» Exercise objective: Once the line containing "turn + k + 1)" is found in the entries below, reproduce it and every line after it, stopping at and including the line containing "norm_rows(1)"; reproduce nothing else, and keep each line exact.

» Task inputs:
⟨

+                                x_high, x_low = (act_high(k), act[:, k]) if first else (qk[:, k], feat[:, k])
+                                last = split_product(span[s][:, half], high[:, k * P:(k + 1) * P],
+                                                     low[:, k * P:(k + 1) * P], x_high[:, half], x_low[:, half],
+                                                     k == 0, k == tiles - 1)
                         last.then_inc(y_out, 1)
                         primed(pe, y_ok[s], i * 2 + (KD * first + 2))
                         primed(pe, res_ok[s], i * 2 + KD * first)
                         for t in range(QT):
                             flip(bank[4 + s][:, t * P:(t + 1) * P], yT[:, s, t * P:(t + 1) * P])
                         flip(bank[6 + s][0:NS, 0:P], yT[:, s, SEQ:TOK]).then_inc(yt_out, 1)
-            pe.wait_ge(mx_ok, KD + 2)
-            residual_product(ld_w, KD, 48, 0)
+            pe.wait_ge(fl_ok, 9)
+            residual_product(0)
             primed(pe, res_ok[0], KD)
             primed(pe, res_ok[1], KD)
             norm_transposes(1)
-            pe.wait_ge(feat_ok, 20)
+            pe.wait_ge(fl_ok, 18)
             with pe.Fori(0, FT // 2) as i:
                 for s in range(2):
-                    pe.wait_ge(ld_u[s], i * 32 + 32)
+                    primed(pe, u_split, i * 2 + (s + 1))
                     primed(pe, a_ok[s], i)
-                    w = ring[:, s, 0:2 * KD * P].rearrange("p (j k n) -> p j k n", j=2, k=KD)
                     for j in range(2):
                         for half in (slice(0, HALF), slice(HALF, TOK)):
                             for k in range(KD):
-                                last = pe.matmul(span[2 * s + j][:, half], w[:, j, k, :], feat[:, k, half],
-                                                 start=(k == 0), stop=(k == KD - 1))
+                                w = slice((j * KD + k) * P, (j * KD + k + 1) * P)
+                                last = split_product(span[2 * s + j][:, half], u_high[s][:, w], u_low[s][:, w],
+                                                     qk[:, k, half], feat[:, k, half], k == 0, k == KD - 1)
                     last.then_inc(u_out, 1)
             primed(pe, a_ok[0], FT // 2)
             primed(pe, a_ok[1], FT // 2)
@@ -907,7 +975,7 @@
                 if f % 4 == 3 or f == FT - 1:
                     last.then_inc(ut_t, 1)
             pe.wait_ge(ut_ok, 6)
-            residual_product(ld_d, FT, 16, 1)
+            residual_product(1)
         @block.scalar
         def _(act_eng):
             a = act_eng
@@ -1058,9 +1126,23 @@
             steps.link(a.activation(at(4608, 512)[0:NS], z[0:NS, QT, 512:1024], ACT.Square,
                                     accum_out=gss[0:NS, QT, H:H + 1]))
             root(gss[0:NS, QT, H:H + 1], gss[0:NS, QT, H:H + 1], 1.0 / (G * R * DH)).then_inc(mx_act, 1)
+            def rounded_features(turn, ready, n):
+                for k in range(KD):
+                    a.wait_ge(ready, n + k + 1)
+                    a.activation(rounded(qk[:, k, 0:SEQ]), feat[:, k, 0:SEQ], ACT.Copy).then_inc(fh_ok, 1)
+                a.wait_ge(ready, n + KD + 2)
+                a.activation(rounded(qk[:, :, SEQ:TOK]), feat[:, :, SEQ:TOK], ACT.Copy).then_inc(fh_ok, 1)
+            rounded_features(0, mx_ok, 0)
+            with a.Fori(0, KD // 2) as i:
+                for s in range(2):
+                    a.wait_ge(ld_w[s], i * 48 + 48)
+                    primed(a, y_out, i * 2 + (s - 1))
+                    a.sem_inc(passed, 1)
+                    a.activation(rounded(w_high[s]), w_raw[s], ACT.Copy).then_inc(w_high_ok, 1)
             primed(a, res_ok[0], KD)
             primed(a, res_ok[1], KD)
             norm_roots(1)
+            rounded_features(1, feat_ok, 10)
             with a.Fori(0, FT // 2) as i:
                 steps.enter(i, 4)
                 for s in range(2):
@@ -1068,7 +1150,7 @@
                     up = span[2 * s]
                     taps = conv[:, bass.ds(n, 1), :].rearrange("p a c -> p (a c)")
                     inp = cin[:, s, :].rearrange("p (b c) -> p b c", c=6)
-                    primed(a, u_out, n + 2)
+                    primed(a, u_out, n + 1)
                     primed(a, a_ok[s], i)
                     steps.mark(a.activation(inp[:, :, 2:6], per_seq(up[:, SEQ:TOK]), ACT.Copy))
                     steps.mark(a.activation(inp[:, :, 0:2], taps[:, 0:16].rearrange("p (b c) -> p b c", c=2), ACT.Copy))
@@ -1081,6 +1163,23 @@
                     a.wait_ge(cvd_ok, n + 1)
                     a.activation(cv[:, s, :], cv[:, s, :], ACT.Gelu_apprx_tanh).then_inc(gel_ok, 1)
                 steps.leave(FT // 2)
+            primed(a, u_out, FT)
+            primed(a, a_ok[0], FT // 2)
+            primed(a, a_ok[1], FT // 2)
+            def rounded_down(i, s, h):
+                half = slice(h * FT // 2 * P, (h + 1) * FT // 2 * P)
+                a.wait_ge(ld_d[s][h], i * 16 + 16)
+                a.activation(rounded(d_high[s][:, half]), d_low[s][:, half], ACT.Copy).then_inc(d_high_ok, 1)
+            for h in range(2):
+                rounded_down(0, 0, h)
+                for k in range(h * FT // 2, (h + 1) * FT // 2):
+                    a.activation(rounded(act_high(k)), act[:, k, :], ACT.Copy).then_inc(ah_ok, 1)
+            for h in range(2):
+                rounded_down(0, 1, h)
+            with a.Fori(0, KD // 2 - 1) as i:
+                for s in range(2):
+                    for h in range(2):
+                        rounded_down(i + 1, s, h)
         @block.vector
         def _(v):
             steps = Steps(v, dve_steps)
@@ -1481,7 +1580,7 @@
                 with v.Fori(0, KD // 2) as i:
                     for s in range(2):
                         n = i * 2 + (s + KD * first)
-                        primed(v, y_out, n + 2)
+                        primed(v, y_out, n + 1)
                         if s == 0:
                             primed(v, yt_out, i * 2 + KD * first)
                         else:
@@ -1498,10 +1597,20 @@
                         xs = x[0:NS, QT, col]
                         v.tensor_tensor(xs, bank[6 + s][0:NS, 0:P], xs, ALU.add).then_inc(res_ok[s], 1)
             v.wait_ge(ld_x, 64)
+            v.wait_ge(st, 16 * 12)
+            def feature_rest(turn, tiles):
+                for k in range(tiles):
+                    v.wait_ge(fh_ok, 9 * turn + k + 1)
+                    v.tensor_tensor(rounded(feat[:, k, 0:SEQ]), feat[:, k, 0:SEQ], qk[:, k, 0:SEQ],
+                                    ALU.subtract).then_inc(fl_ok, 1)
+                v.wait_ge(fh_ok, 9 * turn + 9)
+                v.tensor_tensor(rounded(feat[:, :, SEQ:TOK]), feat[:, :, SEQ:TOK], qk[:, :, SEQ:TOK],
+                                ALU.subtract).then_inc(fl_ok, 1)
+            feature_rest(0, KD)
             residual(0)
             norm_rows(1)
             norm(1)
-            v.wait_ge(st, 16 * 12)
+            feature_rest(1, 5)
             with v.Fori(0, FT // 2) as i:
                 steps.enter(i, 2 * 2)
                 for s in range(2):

⟩

» Solution below:
+                    v.wait_ge(fh_ok, 9 * turn + k + 1)
+                    v.tensor_tensor(rounded(feat[:, k, 0:SEQ]), feat[:, k, 0:SEQ], qk[:, k, 0:SEQ],
+                                    ALU.subtract).then_inc(fl_ok, 1)
+                v.wait_ge(fh_ok, 9 * turn + 9)
+                v.tensor_tensor(rounded(feat[:, :, SEQ:TOK]), feat[:, :, SEQ:TOK], qk[:, :, SEQ:TOK],
+                                ALU.subtract).then_inc(fl_ok, 1)
+            feature_rest(0, KD)
             residual(0)
             norm_rows(1)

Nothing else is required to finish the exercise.